» **Task objective**: Below are the entries; give again exactly the lines from the one mentioning "- The output" through the one mentioning "After: wp 11*2048", inclusive.

» **Records**:
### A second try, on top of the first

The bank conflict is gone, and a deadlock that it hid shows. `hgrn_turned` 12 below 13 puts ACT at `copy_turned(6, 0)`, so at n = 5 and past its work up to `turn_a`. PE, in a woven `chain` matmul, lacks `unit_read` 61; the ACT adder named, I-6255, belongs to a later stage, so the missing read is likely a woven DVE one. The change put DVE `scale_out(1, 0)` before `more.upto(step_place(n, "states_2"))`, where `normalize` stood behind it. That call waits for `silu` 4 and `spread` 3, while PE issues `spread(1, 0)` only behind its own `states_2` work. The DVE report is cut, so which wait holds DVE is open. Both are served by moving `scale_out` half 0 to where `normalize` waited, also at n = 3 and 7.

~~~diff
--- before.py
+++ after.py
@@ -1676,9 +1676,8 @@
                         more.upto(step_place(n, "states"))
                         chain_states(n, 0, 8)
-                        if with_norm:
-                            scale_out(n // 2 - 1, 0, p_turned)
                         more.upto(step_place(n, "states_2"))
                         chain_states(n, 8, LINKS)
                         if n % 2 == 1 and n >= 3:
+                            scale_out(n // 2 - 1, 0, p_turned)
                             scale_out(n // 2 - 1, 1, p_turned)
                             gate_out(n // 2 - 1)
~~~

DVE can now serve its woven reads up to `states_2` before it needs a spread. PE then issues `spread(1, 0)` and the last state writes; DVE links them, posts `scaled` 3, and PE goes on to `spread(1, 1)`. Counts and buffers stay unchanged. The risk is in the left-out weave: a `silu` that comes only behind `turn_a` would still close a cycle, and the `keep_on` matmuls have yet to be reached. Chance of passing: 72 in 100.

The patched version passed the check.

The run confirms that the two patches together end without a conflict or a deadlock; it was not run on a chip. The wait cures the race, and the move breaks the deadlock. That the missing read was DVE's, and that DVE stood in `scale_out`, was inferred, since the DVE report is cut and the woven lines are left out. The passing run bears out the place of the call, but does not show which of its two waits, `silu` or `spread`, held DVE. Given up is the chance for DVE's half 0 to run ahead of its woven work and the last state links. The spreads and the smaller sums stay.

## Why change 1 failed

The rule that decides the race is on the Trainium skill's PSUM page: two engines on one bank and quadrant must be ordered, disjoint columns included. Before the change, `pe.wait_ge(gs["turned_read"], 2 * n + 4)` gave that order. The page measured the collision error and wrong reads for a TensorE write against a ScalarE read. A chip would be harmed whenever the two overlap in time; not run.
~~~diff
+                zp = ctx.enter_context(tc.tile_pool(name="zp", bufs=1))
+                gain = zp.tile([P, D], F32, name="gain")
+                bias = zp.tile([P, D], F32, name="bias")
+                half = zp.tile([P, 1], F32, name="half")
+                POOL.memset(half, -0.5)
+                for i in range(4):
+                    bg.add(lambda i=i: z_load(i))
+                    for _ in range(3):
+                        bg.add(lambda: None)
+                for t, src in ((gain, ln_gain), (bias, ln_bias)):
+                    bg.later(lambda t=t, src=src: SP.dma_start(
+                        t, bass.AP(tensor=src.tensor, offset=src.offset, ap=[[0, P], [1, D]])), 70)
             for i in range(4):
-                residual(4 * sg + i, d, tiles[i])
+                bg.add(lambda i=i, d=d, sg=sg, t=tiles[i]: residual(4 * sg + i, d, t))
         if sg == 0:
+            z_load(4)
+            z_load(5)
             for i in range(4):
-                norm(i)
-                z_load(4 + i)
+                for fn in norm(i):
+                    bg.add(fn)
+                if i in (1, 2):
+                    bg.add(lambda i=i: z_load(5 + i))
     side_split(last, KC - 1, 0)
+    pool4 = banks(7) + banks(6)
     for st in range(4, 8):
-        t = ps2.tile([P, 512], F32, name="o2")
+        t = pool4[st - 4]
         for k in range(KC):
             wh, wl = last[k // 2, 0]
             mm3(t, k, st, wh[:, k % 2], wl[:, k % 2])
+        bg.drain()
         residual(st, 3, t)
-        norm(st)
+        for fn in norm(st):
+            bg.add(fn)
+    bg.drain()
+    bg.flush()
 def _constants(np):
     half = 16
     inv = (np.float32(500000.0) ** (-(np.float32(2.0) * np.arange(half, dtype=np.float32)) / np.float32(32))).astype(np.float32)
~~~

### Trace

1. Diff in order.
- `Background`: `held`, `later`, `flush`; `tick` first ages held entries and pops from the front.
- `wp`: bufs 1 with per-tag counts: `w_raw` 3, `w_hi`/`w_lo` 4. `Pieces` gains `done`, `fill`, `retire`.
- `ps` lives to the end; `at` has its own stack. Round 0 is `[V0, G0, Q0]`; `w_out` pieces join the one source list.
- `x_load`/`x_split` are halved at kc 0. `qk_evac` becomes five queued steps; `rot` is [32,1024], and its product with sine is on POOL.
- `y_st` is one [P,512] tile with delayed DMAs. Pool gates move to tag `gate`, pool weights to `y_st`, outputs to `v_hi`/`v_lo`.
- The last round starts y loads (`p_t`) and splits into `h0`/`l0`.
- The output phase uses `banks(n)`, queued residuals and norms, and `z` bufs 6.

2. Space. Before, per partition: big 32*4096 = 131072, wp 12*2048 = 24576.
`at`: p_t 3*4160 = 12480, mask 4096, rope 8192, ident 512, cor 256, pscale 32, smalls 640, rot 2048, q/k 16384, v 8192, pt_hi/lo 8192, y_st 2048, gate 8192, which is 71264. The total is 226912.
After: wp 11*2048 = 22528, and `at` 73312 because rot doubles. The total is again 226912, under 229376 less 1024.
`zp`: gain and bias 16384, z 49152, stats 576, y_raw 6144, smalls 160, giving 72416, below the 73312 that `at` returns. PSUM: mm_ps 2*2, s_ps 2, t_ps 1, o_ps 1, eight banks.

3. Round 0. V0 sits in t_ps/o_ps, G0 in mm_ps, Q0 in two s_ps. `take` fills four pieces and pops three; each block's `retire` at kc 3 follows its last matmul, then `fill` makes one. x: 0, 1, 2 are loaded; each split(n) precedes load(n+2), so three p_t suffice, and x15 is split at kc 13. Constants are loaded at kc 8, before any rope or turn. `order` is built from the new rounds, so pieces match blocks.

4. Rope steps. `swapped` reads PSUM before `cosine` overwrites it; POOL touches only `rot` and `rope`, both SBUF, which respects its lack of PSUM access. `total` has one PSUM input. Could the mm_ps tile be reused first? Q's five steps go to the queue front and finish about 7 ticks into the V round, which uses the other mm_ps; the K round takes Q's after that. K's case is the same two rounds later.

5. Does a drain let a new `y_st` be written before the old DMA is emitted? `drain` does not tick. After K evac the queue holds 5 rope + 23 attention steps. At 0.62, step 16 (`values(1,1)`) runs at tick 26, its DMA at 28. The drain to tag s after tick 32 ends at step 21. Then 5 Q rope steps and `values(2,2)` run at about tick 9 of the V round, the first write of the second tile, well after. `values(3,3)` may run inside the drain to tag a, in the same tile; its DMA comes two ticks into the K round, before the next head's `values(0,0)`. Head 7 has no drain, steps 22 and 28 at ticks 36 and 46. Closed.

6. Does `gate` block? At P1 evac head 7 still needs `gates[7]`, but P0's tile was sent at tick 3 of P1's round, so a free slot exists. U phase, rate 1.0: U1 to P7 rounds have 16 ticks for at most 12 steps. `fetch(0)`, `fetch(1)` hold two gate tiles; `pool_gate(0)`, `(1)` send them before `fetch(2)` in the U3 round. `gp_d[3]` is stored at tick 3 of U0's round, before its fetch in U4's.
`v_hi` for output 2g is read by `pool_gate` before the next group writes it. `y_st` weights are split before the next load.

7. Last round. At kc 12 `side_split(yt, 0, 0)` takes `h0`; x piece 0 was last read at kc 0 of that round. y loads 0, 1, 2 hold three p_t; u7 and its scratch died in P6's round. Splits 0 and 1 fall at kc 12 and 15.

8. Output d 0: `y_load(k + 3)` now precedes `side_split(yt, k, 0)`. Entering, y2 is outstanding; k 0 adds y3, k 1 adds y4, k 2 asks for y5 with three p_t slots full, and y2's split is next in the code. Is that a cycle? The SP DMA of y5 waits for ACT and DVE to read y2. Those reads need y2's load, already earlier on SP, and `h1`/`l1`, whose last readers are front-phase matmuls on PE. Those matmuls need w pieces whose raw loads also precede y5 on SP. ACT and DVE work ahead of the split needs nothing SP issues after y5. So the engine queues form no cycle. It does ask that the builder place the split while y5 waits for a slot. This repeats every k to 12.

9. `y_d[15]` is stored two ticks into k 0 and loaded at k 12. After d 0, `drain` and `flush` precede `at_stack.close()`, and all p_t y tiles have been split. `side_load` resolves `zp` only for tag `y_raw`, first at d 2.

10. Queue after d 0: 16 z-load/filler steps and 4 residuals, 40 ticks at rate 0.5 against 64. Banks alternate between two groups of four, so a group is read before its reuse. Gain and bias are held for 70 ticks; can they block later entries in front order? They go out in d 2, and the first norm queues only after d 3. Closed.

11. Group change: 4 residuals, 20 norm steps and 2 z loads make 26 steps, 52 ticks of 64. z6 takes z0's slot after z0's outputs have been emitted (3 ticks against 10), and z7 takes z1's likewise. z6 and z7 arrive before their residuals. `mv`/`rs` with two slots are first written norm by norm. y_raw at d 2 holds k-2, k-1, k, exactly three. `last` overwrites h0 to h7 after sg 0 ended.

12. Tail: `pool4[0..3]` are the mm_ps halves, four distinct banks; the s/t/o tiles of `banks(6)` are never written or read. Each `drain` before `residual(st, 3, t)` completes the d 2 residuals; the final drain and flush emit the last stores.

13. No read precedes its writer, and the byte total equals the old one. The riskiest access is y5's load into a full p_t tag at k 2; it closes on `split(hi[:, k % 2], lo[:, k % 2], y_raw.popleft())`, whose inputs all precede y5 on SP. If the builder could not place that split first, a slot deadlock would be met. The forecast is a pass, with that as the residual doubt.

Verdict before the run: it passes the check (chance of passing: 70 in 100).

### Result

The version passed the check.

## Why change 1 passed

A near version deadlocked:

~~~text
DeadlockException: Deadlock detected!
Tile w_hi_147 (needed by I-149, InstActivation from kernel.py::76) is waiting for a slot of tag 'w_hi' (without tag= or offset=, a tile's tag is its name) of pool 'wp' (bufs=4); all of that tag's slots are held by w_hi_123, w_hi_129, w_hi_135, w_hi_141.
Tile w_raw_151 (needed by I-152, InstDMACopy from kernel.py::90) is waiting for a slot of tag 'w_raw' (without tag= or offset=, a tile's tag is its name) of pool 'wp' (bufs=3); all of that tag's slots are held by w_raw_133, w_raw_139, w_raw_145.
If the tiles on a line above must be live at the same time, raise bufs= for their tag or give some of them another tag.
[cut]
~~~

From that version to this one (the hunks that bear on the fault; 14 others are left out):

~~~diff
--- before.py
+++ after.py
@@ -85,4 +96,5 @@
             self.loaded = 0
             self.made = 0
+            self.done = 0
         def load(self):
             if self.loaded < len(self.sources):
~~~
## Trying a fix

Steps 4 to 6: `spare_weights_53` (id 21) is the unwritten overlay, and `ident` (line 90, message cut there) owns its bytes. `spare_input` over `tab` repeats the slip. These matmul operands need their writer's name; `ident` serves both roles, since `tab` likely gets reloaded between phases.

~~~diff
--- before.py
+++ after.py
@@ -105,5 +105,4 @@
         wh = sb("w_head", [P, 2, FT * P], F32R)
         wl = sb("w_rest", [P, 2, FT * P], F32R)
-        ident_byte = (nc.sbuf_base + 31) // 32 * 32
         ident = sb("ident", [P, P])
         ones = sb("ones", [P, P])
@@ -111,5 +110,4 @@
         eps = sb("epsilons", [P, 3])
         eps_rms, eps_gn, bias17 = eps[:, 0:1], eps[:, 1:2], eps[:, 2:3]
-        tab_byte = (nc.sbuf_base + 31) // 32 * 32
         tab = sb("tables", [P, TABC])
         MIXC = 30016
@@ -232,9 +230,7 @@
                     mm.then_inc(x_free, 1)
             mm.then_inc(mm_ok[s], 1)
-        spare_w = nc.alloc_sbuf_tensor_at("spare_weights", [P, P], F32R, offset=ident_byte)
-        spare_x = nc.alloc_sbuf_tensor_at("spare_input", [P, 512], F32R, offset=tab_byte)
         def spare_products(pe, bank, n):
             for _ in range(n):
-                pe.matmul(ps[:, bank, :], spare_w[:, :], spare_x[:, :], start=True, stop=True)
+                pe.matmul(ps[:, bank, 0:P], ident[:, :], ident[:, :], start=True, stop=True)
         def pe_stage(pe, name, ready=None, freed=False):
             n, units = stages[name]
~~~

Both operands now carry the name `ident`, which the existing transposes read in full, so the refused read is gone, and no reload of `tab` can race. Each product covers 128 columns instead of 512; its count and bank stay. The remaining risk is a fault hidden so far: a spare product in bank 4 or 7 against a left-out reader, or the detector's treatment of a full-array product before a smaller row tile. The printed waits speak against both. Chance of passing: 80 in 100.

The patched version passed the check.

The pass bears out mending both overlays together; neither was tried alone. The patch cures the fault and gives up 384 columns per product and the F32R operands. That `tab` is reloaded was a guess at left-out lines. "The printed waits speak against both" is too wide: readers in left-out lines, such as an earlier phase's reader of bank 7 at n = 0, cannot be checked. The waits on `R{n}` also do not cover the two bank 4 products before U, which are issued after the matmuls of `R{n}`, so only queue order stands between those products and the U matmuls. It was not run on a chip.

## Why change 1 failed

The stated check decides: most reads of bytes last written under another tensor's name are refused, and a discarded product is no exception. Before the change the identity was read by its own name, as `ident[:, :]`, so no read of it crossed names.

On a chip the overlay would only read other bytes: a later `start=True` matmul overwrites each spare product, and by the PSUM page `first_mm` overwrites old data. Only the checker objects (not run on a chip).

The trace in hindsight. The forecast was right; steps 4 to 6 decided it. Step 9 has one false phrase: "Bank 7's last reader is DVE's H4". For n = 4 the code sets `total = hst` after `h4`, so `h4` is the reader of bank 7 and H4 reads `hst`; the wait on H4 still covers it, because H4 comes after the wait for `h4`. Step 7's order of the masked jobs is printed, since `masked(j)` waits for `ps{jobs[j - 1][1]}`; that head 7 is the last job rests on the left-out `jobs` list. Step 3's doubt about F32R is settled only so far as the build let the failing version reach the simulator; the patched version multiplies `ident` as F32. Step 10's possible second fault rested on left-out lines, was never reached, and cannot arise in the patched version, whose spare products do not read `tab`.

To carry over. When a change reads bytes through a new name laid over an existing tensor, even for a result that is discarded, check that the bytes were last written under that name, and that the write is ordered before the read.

» **Exercise response**:
- The output phase uses `banks(n)`, queued residuals and norms, and `z` bufs 6.

2. Space. Before, per partition: big 32*4096 = 131072, wp 12*2048 = 24576.
`at`: p_t 3*4160 = 12480, mask 4096, rope 8192, ident 512, cor 256, pscale 32, smalls 640, rot 2048, q/k 16384, v 8192, pt_hi/lo 8192, y_st 2048, gate 8192, which is 71264. The total is 226912.
After: wp 11*2048 = 22528, and `at` 73312 because rot doubles. The total is again 226912, under 229376 less 1024.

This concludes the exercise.